▶ [WHAT IS EXPECTED]: Whenever a line of the data below holds the string "common", copy that line.

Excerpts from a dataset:

----

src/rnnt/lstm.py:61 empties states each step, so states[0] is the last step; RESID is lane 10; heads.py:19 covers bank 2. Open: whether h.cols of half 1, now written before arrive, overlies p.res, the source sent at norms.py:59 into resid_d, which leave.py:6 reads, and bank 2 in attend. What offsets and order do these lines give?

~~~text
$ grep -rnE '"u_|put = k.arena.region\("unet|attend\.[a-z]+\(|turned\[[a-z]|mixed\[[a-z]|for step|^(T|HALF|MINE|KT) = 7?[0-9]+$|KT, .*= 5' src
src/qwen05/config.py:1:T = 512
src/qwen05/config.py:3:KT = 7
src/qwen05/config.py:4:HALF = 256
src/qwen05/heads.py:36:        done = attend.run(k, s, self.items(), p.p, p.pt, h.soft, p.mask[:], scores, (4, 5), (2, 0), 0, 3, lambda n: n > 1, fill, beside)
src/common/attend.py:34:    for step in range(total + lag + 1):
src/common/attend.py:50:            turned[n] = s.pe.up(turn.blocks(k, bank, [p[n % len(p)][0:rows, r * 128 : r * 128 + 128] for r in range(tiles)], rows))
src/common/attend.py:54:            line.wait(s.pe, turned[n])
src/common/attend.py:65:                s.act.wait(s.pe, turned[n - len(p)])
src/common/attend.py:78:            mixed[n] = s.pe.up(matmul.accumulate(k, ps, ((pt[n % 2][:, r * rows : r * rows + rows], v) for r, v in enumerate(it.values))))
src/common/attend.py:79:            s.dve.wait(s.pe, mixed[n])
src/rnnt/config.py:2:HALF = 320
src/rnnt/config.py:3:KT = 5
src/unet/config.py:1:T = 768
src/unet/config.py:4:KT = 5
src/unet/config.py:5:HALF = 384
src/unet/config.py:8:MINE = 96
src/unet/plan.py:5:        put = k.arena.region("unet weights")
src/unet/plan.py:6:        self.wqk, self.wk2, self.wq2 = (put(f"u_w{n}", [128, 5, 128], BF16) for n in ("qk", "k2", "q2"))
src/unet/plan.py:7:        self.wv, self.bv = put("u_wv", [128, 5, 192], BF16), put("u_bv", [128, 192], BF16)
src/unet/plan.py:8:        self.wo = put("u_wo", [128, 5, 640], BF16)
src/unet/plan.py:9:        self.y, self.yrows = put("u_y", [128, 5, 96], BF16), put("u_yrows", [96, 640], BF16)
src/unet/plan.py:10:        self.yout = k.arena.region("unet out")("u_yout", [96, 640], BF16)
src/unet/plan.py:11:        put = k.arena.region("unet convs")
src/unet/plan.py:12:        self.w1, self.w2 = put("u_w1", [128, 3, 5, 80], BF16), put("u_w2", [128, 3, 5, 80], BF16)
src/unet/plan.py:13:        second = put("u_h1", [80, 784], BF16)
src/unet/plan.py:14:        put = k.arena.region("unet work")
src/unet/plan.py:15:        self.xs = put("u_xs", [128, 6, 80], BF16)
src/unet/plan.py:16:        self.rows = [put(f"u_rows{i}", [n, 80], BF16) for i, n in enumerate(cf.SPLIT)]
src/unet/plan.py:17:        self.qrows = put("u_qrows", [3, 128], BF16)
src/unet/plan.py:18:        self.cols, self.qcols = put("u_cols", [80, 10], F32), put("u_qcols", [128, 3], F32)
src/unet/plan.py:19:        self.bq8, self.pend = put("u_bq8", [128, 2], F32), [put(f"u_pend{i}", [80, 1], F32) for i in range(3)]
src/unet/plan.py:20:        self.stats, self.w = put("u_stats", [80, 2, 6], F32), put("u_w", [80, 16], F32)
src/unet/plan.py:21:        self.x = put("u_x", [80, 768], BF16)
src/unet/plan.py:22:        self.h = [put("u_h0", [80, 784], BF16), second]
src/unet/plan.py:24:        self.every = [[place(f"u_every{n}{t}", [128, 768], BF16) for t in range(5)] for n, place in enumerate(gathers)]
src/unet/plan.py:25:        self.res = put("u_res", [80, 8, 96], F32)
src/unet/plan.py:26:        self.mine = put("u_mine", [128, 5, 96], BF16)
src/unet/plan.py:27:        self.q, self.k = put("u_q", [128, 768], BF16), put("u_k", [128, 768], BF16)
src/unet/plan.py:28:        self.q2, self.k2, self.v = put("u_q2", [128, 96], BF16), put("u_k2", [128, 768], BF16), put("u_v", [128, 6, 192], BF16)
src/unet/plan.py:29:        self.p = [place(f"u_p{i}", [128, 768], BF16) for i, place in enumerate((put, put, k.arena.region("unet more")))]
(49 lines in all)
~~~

----

▶ [WRITTEN RESPONSE]:
src/common/attend.py:34:    for step in range(total + lag + 1):
src/common/attend.py:50:            turned[n] = s.pe.up(turn.blocks(k, bank, [p[n % len(p)][0:rows, r * 128 : r * 128 + 128] for r in range(tiles)], rows))
src/common/attend.py:54:            line.wait(s.pe, turned[n])
src/common/attend.py:65:                s.act.wait(s.pe, turned[n - len(p)])
src/common/attend.py:78:            mixed[n] = s.pe.up(matmul.accumulate(k, ps, ((pt[n % 2][:, r * rows : r * rows + rows], v) for r, v in enumerate(it.values))))
src/common/attend.py:79:            s.dve.wait(s.pe, mixed[n])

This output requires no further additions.